++++ Extracted material ++++

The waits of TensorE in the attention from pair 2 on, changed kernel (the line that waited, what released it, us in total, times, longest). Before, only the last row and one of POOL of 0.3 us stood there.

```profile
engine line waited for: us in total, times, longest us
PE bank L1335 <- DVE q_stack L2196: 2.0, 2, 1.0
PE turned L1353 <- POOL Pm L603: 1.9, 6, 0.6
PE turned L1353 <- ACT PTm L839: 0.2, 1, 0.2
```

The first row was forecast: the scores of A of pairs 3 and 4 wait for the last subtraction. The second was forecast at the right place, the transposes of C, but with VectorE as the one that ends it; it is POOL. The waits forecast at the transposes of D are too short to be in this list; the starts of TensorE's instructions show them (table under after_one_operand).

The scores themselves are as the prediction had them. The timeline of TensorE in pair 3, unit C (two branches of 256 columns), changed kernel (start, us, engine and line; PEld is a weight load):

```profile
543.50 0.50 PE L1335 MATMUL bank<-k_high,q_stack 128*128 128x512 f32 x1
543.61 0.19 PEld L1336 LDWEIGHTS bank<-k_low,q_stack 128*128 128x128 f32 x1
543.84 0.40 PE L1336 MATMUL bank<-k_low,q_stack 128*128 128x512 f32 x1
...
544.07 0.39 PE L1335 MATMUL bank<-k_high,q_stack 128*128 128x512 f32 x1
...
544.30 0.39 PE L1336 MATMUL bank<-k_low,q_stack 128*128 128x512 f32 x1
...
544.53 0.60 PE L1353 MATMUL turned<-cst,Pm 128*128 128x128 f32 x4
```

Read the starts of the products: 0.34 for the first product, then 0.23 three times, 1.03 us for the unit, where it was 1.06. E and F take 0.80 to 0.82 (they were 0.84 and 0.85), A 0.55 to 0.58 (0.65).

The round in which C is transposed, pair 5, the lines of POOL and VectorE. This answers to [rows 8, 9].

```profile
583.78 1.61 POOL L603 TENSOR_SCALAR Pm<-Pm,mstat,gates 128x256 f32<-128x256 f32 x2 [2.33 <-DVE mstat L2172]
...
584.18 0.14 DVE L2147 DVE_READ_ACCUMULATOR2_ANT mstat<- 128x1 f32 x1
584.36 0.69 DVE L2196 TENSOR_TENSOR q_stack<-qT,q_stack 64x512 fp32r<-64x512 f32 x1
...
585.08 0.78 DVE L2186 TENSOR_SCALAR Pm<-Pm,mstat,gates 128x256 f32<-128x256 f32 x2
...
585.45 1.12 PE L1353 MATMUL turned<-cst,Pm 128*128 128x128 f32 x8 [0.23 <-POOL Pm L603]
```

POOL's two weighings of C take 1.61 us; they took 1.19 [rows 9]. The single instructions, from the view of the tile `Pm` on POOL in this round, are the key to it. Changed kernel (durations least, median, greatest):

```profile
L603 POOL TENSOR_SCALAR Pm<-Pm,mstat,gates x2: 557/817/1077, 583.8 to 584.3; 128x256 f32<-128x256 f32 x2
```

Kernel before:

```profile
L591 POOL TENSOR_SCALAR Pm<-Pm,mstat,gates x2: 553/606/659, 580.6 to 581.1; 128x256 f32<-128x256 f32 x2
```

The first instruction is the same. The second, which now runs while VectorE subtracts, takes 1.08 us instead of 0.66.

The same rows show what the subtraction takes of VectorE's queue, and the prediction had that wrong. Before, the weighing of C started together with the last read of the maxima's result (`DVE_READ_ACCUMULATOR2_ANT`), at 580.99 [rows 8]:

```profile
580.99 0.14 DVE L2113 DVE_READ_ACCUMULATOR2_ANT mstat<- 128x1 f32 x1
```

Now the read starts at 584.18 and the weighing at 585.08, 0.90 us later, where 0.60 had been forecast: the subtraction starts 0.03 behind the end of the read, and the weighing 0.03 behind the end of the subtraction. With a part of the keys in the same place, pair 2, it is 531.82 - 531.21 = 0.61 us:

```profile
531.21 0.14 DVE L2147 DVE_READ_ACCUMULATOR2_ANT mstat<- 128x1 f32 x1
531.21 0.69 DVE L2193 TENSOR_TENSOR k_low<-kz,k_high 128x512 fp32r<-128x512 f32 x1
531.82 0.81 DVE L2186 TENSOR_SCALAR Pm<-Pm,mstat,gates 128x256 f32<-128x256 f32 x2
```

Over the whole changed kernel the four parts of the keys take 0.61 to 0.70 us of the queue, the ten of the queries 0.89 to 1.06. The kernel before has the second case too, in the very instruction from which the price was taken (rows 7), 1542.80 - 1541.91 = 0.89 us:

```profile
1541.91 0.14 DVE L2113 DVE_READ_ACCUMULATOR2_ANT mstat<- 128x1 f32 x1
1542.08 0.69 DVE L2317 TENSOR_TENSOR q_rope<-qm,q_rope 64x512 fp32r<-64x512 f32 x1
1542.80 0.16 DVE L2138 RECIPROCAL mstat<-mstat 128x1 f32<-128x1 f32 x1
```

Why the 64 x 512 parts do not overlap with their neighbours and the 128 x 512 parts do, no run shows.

++++

* Requirement:
Please report all lines in the entries where "POOL" appears.

* Answer area:
The waits of TensorE in the attention from pair 2 on, changed kernel (the line that waited, what released it, us in total, times, longest). Before, only the last row and one of POOL of 0.3 us stood there.
PE turned L1353 <- POOL Pm L603: 1.9, 6, 0.6
The first row was forecast: the scores of A of pairs 3 and 4 wait for the last subtraction. The second was forecast at the right place, the transposes of C, but with VectorE as the one that ends it; it is POOL. The waits forecast at the transposes of D are too short to be in this list; the starts of TensorE's instructions show them (table under after_one_operand).
The round in which C is transposed, pair 5, the lines of POOL and VectorE. This answers to [rows 8, 9].
583.78 1.61 POOL L603 TENSOR_SCALAR Pm<-Pm,mstat,gates 128x256 f32<-128x256 f32 x2 [2.33 <-DVE mstat L2172]
585.45 1.12 PE L1353 MATMUL turned<-cst,Pm 128*128 128x128 f32 x8 [0.23 <-POOL Pm L603]
POOL's two weighings of C take 1.61 us; they took 1.19 [rows 9]. The single instructions, from the view of the tile `Pm` on POOL in this round, are the key to it. Changed kernel (durations least, median, greatest):
L603 POOL TENSOR_SCALAR Pm<-Pm,mstat,gates x2: 557/817/1077, 583.8 to 584.3; 128x256 f32<-128x256 f32 x2
L591 POOL TENSOR_SCALAR Pm<-Pm,mstat,gates x2: 553/606/659, 580.6 to 581.1; 128x256 f32<-128x256 f32 x2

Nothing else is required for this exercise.